» Instructions for the task
Please give back word for word the lines of the material below between the line containing "- Tensor: units" and the line containing "- finish allocation: diag", inclusive.

(Material to process)

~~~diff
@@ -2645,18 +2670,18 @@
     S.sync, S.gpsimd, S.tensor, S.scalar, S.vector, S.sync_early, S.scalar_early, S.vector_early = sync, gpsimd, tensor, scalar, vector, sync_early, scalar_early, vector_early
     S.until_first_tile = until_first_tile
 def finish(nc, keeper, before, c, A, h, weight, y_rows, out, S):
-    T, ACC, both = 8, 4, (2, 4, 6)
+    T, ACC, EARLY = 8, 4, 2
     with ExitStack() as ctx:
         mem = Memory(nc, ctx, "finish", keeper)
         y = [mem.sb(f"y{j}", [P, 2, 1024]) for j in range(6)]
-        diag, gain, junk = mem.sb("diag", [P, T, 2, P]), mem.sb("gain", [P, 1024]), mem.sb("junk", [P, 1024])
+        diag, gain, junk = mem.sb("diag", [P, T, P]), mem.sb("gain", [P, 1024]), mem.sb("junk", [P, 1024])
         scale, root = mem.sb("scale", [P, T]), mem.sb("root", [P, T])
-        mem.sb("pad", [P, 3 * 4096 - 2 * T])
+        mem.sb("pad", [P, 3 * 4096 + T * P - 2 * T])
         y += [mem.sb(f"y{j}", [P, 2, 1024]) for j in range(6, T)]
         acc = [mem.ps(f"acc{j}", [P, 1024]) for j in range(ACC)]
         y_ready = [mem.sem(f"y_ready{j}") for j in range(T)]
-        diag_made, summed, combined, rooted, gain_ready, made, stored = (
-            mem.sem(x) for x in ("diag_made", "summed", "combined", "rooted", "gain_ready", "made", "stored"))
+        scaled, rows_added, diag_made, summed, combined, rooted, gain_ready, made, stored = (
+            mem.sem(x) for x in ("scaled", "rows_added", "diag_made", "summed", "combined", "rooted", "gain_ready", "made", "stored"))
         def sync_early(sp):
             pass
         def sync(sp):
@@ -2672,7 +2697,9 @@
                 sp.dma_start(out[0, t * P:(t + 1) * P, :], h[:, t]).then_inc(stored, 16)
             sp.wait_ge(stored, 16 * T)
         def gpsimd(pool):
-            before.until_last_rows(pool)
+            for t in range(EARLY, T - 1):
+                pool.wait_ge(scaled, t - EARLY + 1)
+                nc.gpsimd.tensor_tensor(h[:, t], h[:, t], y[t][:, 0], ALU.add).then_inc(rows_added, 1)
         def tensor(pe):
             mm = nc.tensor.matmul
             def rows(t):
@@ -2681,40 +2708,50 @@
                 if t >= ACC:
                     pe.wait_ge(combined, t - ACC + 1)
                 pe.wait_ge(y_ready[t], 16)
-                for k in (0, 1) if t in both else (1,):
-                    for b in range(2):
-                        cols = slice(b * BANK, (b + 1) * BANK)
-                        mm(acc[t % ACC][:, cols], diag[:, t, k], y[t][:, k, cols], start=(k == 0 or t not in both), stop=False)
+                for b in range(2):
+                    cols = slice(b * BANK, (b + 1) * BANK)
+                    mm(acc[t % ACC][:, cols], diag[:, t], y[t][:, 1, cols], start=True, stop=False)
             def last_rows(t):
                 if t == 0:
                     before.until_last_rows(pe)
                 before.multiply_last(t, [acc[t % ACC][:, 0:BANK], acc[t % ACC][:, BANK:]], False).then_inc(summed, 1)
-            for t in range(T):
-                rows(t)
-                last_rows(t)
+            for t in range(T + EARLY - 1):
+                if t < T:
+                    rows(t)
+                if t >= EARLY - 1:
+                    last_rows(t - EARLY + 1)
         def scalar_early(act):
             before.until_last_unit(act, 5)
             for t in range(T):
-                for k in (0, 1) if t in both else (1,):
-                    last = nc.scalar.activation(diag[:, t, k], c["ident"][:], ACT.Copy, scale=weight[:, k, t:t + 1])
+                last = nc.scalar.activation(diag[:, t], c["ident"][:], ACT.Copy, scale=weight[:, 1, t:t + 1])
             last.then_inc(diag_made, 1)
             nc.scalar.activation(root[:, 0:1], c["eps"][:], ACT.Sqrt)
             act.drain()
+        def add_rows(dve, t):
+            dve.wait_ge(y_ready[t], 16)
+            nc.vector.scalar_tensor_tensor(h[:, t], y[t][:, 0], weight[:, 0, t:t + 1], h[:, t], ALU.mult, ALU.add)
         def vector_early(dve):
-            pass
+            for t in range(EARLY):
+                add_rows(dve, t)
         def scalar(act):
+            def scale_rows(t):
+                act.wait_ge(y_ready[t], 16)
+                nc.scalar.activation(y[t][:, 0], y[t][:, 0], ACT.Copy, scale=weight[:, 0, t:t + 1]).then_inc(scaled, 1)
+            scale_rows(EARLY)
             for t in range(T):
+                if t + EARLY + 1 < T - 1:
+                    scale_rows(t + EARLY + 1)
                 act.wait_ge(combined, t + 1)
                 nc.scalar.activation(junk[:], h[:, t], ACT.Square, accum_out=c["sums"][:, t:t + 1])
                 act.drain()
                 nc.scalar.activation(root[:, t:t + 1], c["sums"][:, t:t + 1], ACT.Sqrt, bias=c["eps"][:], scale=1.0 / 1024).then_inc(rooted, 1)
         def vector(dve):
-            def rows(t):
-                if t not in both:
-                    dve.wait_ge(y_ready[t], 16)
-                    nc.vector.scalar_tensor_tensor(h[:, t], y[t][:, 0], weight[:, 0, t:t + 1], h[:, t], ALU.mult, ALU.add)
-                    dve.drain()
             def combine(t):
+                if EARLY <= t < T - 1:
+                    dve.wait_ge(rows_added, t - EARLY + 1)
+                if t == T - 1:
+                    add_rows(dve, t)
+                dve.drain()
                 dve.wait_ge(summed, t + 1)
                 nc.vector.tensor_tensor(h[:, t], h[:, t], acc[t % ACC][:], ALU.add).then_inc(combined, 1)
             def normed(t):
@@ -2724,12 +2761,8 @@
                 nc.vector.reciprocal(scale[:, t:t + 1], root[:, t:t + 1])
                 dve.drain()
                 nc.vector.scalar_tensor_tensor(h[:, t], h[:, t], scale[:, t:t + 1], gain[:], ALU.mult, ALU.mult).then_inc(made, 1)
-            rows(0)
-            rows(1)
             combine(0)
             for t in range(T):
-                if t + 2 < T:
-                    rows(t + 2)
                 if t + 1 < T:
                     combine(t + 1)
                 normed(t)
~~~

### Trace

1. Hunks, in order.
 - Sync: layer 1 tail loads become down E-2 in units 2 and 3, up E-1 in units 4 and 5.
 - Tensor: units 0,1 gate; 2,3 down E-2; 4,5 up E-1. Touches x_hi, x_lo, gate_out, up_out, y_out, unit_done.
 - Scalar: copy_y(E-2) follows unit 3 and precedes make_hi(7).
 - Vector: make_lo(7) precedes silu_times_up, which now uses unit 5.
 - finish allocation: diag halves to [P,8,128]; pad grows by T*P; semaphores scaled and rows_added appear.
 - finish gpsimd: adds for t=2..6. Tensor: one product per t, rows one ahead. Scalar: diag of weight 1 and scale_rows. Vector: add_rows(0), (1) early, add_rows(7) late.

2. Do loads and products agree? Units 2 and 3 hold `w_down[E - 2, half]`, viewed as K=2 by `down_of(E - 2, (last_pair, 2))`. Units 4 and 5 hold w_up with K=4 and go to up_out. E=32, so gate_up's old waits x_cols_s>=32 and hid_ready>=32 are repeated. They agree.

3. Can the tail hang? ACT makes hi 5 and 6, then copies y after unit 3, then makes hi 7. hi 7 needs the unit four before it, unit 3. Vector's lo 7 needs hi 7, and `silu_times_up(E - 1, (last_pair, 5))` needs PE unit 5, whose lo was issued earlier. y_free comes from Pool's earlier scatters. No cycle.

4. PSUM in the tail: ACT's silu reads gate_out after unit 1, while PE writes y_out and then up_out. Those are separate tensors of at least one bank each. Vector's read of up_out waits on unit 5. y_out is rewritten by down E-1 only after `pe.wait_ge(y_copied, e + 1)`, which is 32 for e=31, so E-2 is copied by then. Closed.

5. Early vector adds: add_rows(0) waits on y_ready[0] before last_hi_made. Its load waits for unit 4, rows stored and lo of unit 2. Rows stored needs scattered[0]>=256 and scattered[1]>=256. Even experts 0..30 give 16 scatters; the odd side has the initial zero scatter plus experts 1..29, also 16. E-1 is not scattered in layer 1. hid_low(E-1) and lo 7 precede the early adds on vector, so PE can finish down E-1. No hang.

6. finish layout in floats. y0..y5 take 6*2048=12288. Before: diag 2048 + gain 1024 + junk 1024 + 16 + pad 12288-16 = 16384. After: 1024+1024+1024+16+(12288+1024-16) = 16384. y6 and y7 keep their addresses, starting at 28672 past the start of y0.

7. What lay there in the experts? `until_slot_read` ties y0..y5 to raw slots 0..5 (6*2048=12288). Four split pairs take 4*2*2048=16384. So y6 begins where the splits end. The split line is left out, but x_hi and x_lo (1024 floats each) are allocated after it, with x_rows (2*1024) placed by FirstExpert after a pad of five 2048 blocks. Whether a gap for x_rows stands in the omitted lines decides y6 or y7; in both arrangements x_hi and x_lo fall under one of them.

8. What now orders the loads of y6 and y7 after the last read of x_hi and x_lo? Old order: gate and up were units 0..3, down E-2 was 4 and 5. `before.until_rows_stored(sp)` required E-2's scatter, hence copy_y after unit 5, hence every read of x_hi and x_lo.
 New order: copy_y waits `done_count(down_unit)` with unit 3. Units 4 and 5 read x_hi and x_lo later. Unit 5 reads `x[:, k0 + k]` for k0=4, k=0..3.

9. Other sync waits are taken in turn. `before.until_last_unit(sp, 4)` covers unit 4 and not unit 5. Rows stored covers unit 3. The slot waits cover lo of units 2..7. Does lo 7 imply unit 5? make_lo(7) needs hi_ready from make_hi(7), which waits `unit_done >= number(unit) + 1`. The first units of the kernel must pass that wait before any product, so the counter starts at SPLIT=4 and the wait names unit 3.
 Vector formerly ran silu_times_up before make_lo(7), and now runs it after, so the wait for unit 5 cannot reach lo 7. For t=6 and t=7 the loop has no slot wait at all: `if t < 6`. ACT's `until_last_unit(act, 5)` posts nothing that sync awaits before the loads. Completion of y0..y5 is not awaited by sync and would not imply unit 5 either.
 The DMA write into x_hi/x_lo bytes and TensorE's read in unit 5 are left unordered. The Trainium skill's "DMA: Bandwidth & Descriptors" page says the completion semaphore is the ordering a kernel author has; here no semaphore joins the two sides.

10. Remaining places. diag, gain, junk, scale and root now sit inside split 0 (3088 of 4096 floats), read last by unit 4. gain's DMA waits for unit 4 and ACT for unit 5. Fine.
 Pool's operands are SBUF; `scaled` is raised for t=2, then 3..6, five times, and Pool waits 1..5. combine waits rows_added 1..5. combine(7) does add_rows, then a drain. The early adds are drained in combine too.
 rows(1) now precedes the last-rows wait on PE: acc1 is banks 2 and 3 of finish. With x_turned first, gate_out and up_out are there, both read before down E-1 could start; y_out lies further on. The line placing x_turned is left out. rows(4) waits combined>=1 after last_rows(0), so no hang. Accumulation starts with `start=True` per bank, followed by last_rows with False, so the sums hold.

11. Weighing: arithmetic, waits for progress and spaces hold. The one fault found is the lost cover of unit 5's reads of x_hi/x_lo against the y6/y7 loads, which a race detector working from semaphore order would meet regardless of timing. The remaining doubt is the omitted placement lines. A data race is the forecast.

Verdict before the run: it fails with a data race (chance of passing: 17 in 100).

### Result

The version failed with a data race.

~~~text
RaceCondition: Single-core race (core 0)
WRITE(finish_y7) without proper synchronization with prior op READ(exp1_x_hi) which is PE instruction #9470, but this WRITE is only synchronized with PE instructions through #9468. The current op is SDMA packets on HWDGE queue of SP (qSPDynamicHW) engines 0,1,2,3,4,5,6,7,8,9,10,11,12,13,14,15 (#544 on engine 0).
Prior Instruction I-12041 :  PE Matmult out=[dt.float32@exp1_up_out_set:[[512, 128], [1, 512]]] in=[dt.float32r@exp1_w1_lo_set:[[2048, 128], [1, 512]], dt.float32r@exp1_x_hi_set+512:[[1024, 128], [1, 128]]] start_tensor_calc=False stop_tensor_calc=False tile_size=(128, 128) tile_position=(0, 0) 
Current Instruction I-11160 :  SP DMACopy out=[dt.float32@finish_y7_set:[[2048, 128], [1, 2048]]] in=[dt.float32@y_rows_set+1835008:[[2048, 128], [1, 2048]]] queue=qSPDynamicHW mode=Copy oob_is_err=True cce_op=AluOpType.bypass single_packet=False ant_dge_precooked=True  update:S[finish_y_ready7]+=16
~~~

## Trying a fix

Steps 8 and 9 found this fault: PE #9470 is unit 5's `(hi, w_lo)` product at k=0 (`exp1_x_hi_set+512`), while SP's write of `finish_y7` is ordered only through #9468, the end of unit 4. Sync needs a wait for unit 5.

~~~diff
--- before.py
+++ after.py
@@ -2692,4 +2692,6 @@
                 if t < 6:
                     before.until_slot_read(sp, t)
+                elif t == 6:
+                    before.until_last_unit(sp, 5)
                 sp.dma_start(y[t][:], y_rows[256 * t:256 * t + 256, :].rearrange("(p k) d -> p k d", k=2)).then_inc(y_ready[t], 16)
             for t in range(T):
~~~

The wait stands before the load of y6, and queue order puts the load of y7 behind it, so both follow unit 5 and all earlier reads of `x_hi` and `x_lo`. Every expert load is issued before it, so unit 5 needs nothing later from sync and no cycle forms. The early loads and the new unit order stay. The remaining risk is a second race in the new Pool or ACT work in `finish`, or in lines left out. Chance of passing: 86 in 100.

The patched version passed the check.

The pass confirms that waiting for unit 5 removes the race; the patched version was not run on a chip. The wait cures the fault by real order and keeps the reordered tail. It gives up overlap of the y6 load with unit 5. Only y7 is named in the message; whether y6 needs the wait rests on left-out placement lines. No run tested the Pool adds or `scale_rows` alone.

(End Material to process)

» Task response
 - Tensor: units 0,1 gate; 2,3 down E-2; 4,5 up E-1. Touches x_hi, x_lo, gate_out, up_out, y_out, unit_done.
 - Scalar: copy_y(E-2) follows unit 3 and precedes make_hi(7).
 - Vector: make_lo(7) precedes silu_times_up, which now uses unit 5.
 - finish allocation: diag halves to [P,8,128]; pad grows by T*P; semaphores scaled and rows_added appear.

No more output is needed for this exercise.